> [Requirement]
Look below for the line that contains "1. Hunks in order.", then copy it and each following line exactly, through and including the line that contains "returned its copy.".

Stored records
⁂

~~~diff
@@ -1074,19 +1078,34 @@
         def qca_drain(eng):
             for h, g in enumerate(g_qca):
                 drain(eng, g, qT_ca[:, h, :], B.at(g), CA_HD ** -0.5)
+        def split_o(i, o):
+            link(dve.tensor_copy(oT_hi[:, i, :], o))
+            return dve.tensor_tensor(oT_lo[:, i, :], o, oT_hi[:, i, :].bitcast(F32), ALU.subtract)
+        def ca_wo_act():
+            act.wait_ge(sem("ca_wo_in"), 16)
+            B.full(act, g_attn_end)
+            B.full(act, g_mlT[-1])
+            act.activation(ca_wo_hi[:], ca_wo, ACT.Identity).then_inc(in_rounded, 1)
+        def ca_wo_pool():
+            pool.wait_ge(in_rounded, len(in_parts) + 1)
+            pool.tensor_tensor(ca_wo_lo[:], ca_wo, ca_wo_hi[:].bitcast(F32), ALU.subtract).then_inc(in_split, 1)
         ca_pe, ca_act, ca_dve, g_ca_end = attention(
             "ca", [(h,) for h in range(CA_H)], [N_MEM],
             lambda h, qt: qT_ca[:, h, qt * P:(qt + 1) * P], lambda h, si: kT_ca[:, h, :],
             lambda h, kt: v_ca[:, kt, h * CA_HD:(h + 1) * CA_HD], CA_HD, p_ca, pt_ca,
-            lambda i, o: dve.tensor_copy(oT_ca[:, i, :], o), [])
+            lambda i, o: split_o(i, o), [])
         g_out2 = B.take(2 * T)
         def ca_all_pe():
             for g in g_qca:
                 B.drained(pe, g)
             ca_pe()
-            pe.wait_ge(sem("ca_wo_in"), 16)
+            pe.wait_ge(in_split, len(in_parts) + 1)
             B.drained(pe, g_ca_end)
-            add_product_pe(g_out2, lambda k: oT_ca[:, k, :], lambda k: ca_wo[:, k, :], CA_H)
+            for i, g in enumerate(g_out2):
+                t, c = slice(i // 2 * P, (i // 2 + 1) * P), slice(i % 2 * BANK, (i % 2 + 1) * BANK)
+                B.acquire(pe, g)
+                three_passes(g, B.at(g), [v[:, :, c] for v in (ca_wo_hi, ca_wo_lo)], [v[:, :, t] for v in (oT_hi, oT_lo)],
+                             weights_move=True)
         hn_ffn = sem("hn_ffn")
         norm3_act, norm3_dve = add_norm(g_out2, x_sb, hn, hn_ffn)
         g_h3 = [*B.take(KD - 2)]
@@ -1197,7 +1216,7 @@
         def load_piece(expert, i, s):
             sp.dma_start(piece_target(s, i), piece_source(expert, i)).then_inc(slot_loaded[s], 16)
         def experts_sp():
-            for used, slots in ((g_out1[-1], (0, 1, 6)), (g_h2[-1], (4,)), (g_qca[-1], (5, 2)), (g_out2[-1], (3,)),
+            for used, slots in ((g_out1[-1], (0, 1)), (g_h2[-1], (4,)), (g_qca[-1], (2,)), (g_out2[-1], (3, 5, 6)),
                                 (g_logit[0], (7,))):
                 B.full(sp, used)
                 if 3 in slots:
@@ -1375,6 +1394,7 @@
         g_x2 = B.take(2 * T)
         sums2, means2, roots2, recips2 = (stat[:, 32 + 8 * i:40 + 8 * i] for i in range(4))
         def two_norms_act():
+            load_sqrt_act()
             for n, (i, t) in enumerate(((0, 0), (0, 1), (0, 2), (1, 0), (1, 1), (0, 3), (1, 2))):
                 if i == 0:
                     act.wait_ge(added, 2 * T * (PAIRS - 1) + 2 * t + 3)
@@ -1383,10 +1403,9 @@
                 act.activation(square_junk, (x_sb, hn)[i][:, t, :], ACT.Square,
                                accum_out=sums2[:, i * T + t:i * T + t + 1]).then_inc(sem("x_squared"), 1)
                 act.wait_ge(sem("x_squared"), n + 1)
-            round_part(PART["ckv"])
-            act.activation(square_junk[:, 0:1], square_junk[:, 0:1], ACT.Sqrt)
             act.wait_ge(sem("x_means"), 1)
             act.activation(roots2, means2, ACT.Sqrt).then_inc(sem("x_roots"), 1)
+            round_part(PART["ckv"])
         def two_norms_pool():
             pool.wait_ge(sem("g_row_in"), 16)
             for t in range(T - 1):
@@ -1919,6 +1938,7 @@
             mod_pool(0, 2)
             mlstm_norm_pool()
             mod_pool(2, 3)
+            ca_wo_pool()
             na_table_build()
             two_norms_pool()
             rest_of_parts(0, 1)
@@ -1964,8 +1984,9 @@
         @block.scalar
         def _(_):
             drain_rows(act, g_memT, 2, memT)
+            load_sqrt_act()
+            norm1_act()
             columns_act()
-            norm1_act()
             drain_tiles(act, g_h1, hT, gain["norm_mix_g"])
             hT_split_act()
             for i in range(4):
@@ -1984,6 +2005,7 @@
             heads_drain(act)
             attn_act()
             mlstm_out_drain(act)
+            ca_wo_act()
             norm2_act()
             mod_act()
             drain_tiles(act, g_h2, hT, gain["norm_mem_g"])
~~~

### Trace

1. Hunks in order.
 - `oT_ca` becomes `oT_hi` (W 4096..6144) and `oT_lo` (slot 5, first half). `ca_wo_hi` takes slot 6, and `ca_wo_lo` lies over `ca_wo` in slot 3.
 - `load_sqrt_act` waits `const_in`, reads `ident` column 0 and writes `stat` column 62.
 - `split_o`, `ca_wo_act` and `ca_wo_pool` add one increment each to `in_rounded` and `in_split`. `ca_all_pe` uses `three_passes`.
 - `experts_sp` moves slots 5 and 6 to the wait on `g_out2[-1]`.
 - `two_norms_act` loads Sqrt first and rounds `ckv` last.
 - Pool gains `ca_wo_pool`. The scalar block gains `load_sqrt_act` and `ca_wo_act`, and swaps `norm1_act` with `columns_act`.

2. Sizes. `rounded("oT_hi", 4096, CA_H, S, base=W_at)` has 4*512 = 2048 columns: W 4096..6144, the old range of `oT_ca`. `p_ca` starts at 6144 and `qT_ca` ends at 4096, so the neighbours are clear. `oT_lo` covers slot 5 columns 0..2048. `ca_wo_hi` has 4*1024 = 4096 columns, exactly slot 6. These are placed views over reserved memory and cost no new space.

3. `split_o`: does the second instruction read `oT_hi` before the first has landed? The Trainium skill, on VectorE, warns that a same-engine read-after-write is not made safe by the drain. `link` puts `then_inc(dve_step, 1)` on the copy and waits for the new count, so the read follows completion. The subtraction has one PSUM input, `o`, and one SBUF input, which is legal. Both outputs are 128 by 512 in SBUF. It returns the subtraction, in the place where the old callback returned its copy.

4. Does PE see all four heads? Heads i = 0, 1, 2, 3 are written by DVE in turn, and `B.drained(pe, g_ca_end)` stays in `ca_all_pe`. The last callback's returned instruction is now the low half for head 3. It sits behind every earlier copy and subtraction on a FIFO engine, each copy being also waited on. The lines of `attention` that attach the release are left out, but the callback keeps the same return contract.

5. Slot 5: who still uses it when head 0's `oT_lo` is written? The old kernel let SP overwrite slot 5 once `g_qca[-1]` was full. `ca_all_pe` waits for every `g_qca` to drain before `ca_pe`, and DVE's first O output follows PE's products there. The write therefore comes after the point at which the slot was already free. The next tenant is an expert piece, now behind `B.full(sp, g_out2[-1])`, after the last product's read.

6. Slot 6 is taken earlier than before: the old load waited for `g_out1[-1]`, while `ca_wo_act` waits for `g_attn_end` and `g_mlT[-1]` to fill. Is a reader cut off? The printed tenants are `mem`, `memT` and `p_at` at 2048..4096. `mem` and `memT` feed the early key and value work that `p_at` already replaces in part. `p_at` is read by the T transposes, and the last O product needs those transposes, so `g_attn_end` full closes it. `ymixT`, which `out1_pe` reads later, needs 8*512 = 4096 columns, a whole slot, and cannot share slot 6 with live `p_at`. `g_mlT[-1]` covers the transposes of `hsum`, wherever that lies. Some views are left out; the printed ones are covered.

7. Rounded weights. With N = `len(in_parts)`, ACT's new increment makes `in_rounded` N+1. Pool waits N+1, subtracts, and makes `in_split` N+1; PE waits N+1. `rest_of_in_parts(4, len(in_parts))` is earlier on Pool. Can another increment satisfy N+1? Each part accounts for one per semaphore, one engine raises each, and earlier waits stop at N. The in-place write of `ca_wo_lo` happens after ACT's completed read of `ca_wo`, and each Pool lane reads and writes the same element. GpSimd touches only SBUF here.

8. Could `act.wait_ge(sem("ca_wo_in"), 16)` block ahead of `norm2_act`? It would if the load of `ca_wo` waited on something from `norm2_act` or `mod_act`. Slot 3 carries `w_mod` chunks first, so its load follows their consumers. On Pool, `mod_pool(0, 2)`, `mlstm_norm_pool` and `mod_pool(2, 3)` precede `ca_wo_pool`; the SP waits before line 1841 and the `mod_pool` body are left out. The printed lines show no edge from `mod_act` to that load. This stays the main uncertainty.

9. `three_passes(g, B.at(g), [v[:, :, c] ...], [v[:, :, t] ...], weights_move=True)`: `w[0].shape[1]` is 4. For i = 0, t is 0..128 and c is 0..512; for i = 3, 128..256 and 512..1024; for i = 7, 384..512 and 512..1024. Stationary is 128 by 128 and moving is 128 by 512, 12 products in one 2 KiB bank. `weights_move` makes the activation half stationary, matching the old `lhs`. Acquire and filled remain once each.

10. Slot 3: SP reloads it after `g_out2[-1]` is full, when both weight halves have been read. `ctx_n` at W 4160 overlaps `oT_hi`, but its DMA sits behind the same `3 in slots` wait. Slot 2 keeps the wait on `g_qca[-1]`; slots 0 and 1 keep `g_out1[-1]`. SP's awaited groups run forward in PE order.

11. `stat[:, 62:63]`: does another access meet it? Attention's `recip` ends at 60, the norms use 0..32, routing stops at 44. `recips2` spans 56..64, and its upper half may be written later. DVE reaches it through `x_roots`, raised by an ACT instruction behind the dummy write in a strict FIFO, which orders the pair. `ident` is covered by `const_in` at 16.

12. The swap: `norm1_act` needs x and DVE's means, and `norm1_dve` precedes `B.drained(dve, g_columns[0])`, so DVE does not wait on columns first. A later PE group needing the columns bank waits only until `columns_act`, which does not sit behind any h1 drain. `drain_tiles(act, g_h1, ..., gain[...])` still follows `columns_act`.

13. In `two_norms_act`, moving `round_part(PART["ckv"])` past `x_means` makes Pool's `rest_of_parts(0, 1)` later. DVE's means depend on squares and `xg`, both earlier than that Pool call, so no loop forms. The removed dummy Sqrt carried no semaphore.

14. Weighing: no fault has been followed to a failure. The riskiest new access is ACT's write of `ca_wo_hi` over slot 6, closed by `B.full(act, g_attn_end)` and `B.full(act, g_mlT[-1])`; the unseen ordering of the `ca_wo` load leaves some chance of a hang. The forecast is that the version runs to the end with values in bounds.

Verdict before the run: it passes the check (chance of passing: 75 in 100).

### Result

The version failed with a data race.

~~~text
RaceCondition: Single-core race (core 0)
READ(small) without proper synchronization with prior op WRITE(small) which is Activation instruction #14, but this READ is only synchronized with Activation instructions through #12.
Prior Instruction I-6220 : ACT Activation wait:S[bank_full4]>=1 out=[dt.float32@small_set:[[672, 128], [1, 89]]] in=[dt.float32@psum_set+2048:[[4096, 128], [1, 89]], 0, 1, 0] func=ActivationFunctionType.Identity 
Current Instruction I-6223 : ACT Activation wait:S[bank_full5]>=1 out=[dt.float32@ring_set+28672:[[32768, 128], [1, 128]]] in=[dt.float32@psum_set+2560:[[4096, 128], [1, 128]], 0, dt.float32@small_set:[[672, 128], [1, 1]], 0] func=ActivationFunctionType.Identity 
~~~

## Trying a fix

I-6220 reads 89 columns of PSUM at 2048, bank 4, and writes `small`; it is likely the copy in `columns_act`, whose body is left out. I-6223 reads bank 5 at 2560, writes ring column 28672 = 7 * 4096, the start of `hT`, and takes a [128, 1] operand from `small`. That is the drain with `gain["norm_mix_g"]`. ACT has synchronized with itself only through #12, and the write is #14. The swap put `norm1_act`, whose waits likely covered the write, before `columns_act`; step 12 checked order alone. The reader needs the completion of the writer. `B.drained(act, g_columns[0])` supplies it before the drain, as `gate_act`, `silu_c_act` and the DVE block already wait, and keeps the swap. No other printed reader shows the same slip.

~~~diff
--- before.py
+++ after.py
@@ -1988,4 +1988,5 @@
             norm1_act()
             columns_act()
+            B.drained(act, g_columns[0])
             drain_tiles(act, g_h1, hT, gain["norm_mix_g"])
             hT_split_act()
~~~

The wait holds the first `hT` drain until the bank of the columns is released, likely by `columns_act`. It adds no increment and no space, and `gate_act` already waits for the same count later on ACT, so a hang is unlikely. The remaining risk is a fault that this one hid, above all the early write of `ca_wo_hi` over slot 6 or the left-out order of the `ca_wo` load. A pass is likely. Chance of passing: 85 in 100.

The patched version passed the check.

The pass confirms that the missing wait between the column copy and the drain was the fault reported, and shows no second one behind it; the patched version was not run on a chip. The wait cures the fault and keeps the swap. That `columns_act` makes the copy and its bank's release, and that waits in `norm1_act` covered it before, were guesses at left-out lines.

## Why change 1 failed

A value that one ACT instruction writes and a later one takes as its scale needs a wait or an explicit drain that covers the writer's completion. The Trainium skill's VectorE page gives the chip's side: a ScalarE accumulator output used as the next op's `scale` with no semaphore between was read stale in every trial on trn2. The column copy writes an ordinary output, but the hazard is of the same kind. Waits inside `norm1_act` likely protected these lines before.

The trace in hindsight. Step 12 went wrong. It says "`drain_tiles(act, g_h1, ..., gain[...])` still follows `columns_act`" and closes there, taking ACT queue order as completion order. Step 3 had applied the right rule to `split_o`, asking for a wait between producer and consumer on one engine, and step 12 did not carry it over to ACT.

⁂

> [Solution to the problem]
1. Hunks in order.
 - `oT_ca` becomes `oT_hi` (W 4096..6144) and `oT_lo` (slot 5, first half). `ca_wo_hi` takes slot 6, and `ca_wo_lo` lies over `ca_wo` in slot 3.
 - `load_sqrt_act` waits `const_in`, reads `ident` column 0 and writes `stat` column 62.
 - `split_o`, `ca_wo_act` and `ca_wo_pool` add one increment each to `in_rounded` and `in_split`. `ca_all_pe` uses `three_passes`.
 - `experts_sp` moves slots 5 and 6 to the wait on `g_out2[-1]`.
 - `two_norms_act` loads Sqrt first and rounds `ckv` last.
 - Pool gains `ca_wo_pool`. The scalar block gains `load_sqrt_act` and `ca_wo_act`, and swaps `norm1_act` with `columns_act`.

2. Sizes. `rounded("oT_hi", 4096, CA_H, S, base=W_at)` has 4*512 = 2048 columns: W 4096..6144, the old range of `oT_ca`. `p_ca` starts at 6144 and `qT_ca` ends at 4096, so the neighbours are clear. `oT_lo` covers slot 5 columns 0..2048. `ca_wo_hi` has 4*1024 = 4096 columns, exactly slot 6. These are placed views over reserved memory and cost no new space.

3. `split_o`: does the second instruction read `oT_hi` before the first has landed? The Trainium skill, on VectorE, warns that a same-engine read-after-write is not made safe by the drain. `link` puts `then_inc(dve_step, 1)` on the copy and waits for the new count, so the read follows completion. The subtraction has one PSUM input, `o`, and one SBUF input, which is legal. Both outputs are 128 by 512 in SBUF. It returns the subtraction, in the place where the old callback returned its copy.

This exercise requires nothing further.